→ WHAT YOU SHOULD DO
From the records that follow, copy every line in which "lambda" appears.

(Dataset excerpts)
========================================================================
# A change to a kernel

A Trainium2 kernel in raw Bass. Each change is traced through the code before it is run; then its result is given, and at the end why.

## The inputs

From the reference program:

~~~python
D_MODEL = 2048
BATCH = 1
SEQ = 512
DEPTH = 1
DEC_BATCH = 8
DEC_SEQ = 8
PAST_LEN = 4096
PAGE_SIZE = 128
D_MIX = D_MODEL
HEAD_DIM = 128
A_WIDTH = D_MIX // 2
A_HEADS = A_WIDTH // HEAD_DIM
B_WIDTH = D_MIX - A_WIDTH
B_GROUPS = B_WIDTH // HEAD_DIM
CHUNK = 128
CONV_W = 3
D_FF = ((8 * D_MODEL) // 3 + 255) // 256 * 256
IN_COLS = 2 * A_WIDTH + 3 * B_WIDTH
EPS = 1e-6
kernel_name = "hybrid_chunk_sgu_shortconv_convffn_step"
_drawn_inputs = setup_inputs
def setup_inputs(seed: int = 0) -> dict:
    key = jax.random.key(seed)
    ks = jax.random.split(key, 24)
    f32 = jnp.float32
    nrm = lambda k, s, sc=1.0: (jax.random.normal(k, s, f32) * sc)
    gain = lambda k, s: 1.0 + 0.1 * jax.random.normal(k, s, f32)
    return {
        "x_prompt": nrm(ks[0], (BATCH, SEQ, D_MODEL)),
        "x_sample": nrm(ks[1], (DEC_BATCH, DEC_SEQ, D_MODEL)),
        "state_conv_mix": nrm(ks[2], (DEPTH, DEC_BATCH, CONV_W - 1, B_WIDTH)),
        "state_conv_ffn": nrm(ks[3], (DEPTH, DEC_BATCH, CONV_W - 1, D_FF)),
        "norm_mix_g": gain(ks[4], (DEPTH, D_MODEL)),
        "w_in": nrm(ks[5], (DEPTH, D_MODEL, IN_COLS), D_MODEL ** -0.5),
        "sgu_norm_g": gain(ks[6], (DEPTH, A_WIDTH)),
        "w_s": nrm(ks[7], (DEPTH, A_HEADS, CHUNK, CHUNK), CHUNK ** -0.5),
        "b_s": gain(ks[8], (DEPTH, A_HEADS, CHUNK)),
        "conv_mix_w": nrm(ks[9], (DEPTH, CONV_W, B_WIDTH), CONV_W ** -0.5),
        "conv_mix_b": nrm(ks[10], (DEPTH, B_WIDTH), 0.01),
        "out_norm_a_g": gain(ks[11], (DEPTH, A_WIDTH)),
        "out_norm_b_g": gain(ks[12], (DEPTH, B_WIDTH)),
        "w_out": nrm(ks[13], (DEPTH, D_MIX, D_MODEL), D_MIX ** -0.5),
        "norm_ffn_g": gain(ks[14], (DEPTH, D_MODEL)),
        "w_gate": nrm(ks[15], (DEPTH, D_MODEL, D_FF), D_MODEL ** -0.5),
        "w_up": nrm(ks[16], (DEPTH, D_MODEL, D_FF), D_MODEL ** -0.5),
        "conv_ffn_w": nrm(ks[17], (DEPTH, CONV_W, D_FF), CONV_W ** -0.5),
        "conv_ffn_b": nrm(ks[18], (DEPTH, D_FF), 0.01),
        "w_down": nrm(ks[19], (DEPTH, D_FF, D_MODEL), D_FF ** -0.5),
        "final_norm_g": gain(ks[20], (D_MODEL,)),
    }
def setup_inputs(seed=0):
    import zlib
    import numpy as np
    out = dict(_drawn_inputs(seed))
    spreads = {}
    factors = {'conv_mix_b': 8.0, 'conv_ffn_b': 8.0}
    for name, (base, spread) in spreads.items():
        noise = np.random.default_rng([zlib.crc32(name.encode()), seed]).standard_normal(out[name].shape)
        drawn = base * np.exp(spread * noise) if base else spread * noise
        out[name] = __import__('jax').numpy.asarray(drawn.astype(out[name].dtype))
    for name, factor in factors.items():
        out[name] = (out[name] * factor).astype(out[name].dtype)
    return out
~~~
========================================================================
→ OUTPUT BELOW
    nrm = lambda k, s, sc=1.0: (jax.random.normal(k, s, f32) * sc)
    gain = lambda k, s: 1.0 + 0.1 * jax.random.normal(k, s, f32)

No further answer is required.